[Try it] This task calls for copying every line in the data below that contains the word "bank".

BEGIN Information supplied

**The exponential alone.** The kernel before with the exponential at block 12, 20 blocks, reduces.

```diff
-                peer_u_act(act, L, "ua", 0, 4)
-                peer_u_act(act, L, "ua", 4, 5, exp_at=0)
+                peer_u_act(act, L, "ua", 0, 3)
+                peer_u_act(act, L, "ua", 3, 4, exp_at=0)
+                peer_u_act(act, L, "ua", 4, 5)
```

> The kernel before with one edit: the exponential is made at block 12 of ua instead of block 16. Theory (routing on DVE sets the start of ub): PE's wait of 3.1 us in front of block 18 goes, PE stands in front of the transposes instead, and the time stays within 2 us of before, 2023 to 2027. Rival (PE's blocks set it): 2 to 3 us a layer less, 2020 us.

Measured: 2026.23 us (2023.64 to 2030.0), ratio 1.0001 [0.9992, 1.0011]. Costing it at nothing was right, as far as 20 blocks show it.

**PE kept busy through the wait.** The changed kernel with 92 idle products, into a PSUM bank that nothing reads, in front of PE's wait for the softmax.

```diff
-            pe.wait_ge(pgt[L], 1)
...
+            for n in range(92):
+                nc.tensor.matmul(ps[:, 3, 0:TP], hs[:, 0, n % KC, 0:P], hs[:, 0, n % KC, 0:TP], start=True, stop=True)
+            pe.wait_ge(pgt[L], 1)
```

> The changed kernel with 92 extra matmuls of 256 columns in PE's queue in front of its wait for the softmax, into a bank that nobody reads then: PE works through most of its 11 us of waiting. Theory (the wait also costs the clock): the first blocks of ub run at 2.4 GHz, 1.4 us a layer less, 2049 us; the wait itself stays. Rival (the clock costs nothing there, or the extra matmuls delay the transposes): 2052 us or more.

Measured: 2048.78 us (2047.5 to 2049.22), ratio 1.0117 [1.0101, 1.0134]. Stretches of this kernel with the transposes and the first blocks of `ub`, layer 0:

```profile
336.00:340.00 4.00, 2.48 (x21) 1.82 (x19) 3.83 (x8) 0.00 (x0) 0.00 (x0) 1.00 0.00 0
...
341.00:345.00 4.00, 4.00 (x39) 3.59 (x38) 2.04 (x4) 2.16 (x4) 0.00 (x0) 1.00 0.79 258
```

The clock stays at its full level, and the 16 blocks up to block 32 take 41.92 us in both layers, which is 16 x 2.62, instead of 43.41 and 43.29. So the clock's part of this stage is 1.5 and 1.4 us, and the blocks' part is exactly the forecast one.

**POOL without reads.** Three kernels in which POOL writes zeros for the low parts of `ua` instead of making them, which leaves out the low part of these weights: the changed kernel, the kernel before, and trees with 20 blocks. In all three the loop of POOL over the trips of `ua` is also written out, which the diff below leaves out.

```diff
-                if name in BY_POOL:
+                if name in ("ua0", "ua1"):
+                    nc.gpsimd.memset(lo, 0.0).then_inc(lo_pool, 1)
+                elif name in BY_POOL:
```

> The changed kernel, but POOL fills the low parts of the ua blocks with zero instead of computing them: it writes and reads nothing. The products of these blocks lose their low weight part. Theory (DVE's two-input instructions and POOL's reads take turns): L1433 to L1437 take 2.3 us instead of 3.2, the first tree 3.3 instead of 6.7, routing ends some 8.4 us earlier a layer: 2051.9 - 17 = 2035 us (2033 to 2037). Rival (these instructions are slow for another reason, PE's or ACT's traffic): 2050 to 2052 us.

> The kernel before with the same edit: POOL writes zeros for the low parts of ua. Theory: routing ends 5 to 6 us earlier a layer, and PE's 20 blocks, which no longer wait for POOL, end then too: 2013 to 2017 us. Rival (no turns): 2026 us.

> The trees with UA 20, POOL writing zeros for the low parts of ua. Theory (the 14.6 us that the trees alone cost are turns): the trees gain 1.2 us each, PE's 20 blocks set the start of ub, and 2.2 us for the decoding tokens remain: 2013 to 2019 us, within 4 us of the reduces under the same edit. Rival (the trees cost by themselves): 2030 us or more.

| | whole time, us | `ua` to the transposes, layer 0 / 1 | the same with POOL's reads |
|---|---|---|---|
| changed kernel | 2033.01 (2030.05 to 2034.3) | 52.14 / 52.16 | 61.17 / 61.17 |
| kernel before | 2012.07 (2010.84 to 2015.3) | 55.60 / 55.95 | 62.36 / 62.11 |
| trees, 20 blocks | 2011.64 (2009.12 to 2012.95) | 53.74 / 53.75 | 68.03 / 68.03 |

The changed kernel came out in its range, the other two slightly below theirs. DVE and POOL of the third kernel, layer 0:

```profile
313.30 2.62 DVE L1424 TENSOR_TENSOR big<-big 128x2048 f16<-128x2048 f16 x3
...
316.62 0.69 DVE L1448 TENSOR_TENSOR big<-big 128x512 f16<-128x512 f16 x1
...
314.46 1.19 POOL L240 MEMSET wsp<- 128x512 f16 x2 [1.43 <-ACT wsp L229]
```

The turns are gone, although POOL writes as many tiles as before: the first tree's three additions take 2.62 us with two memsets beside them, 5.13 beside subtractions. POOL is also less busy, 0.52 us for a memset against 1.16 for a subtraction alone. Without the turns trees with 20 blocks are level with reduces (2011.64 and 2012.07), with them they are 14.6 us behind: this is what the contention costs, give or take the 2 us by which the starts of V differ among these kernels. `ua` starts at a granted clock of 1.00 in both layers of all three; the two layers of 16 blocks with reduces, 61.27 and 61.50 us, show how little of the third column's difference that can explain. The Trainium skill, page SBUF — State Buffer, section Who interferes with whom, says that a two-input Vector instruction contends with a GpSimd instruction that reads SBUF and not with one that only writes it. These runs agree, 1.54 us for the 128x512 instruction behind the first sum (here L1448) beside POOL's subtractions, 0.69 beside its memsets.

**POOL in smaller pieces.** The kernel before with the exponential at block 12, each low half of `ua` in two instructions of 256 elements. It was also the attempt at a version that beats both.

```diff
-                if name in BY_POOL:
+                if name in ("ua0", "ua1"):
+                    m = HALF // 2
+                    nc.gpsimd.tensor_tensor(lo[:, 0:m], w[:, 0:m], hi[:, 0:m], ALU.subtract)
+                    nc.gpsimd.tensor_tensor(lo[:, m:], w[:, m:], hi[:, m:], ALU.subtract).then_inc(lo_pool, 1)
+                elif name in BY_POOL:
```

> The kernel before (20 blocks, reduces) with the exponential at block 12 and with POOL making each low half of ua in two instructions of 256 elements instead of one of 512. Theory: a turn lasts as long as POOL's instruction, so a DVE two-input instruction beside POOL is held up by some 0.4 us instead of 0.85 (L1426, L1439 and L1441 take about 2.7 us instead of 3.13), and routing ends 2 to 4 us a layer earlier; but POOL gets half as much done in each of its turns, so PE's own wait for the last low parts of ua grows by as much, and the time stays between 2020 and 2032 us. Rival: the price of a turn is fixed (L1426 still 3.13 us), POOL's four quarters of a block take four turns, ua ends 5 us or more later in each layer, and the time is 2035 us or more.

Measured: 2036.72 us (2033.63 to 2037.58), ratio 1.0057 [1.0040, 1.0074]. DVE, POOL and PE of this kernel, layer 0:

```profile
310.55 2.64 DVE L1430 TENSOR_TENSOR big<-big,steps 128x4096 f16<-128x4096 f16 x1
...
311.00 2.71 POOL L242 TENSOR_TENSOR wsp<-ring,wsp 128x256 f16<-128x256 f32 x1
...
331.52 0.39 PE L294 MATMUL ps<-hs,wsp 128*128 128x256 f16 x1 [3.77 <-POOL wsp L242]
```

END Information supplied

[Exercise answer]
**PE kept busy through the wait.** The changed kernel with 92 idle products, into a PSUM bank that nothing reads, in front of PE's wait for the softmax.
> The changed kernel with 92 extra matmuls of 256 columns in PE's queue in front of its wait for the softmax, into a bank that nobody reads then: PE works through most of its 11 us of waiting. Theory (the wait also costs the clock): the first blocks of ub run at 2.4 GHz, 1.4 us a layer less, 2049 us; the wait itself stays. Rival (the clock costs nothing there, or the extra matmuls delay the transposes): 2052 us or more.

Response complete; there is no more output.